→ What is required
Exactly how many lines in the listing contain "goes"? Respond with the number and nothing more.

→ Given entries
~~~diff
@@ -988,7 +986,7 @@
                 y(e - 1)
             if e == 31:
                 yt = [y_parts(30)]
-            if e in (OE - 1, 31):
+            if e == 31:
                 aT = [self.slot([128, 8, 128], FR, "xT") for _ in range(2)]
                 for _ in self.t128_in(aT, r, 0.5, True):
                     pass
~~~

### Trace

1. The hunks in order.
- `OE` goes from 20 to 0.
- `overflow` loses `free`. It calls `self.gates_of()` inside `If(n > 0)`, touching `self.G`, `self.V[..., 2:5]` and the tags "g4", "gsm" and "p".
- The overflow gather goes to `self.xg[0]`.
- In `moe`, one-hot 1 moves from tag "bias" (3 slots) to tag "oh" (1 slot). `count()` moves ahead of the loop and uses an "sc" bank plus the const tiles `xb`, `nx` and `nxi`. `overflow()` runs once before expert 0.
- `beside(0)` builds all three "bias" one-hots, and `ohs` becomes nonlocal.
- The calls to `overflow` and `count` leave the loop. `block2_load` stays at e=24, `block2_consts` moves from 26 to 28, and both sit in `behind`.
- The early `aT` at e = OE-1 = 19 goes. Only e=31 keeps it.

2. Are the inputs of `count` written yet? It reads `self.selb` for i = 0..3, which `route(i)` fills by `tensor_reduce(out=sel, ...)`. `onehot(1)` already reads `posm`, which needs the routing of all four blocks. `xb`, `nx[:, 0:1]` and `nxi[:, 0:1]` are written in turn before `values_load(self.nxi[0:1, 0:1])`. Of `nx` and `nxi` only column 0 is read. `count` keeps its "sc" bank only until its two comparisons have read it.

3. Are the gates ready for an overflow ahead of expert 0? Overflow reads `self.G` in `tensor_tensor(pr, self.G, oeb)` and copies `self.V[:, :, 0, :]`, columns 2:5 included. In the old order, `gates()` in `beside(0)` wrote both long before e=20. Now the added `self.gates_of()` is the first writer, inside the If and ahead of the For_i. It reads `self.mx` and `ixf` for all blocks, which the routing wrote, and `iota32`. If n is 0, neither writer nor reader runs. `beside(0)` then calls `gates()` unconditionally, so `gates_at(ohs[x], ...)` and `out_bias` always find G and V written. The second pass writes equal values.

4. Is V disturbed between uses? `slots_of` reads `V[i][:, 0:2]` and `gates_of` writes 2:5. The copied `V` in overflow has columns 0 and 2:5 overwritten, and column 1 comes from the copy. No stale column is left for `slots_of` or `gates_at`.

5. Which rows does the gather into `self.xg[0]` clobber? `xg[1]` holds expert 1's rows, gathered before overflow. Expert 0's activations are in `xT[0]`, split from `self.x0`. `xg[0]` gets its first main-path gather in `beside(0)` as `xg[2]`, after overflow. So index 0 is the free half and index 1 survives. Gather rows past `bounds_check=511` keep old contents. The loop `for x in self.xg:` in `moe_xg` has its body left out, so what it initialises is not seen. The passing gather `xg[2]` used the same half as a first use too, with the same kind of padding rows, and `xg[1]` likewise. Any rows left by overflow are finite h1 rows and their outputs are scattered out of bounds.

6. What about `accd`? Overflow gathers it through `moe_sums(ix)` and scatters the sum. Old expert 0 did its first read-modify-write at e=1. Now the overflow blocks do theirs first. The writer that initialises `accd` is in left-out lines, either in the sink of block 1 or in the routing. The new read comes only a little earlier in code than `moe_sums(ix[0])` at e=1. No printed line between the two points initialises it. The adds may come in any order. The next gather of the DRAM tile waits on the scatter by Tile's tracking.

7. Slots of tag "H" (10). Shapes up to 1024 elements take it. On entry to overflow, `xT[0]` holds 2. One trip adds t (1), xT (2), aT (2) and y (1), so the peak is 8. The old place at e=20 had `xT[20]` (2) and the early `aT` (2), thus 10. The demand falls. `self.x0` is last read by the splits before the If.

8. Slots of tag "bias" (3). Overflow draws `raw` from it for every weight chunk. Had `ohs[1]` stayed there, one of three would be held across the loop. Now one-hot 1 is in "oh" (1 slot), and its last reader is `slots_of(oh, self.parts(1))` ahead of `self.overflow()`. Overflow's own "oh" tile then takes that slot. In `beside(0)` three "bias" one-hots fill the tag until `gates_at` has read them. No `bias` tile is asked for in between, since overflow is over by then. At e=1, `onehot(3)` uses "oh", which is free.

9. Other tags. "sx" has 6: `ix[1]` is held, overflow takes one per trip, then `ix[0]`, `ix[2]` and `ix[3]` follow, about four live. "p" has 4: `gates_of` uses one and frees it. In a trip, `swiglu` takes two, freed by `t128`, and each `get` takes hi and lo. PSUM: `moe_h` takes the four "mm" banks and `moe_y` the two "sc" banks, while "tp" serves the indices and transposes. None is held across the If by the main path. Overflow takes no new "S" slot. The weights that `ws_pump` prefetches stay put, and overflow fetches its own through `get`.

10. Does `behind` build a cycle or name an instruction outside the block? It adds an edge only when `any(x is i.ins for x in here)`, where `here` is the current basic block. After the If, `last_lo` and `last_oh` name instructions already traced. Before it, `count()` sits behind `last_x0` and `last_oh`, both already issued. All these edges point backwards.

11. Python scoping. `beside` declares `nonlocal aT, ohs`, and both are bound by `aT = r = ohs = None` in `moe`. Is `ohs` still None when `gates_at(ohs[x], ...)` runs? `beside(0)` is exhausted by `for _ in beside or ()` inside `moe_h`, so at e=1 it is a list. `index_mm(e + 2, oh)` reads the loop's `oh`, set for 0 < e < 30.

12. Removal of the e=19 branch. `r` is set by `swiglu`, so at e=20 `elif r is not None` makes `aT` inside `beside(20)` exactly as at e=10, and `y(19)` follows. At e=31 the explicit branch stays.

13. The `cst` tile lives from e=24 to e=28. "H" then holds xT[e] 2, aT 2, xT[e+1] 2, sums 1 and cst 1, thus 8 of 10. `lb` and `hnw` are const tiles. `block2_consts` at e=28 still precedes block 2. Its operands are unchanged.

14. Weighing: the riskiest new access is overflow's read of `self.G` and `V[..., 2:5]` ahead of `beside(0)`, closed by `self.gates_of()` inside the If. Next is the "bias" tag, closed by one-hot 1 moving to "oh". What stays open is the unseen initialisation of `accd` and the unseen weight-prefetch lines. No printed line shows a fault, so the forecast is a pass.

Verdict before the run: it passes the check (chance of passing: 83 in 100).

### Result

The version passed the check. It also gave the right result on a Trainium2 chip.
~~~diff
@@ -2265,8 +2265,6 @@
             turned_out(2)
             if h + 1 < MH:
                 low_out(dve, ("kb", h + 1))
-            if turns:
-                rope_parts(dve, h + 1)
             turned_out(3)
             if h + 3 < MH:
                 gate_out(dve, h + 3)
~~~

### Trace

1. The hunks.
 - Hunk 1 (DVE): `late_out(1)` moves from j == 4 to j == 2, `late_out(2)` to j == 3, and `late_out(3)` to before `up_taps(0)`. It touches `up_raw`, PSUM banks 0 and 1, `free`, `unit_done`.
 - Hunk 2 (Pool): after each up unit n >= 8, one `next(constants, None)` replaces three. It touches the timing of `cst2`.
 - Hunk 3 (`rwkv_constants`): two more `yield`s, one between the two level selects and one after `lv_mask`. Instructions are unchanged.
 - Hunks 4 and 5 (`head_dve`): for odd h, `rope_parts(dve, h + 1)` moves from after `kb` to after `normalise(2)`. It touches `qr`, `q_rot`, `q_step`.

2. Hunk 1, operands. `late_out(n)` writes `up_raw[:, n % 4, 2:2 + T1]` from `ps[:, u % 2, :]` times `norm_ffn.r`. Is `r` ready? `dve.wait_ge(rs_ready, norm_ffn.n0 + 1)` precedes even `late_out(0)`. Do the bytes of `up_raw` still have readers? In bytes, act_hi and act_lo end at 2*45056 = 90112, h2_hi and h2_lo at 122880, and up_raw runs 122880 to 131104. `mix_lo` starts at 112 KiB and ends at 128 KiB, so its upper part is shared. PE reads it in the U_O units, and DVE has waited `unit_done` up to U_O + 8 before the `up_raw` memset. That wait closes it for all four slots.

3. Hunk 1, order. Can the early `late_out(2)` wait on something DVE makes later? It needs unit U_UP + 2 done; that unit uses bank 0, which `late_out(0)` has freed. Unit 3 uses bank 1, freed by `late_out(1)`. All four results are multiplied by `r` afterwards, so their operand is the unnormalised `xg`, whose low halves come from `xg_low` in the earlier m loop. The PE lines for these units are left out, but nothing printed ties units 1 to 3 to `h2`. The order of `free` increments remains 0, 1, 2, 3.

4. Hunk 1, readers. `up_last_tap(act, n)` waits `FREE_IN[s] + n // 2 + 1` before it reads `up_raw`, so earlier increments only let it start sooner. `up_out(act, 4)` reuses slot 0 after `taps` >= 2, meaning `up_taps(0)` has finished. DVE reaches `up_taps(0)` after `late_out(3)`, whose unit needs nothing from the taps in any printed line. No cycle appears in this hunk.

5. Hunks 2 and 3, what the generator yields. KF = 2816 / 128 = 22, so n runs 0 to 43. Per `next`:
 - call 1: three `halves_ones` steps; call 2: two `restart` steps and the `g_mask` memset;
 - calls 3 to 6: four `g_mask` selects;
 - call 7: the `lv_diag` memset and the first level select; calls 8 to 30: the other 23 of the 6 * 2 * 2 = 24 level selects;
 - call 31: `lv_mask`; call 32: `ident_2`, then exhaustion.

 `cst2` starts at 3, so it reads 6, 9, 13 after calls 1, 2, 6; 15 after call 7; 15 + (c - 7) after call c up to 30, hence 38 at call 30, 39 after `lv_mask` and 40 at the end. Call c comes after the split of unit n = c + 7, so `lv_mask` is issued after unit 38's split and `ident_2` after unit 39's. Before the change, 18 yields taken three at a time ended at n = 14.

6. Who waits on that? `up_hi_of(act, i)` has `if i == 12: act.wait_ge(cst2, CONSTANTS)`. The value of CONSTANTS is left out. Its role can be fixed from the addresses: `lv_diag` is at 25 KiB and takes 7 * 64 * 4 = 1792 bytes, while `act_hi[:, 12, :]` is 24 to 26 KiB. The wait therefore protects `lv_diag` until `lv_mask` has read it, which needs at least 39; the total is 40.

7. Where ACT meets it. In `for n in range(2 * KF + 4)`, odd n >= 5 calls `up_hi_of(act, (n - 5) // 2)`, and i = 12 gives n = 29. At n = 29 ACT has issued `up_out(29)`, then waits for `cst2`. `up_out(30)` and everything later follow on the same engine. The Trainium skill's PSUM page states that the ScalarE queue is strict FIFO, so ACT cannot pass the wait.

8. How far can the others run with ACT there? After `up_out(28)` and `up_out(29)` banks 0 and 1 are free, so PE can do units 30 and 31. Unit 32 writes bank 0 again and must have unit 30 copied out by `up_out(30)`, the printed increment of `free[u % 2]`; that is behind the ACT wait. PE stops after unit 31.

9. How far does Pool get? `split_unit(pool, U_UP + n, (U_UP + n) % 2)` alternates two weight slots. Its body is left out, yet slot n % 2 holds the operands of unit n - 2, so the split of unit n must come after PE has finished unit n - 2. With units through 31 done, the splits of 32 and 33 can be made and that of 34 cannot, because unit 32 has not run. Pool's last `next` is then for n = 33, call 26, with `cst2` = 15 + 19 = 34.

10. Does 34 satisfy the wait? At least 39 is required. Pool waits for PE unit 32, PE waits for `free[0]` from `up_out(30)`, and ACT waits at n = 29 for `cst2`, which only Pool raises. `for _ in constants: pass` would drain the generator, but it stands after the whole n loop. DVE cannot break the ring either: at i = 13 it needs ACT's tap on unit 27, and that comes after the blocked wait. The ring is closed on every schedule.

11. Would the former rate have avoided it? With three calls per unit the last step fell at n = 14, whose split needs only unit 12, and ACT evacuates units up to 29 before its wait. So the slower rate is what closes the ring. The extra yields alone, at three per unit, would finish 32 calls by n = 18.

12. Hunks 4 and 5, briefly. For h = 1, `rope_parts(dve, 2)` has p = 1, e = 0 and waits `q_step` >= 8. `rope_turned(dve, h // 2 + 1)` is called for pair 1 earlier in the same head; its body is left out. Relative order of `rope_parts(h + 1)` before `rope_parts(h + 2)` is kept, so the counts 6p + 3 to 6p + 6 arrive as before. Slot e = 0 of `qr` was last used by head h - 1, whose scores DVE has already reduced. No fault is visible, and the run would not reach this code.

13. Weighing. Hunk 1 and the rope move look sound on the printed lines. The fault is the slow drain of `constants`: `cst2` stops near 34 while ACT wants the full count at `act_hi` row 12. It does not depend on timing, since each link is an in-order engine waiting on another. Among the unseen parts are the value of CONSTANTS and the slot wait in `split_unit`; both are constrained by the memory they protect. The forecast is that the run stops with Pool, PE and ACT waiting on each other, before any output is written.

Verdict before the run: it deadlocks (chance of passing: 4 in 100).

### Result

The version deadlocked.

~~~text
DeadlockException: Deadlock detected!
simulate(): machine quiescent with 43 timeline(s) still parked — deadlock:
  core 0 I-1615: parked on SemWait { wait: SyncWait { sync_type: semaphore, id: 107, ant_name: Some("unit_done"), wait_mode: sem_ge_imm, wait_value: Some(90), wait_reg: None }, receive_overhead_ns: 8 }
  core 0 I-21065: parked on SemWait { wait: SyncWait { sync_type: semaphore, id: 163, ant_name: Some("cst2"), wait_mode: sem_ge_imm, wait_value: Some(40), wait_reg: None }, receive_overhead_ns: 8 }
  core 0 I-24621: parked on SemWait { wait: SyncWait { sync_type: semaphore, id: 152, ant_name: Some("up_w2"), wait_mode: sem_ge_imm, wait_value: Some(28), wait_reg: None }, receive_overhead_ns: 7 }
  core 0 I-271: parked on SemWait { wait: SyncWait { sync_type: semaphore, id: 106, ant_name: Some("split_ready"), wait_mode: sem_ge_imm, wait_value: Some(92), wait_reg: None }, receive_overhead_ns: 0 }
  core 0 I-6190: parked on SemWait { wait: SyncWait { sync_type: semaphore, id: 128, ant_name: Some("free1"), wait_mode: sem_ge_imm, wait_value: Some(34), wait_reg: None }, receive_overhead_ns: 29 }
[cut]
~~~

→ Response to the task
3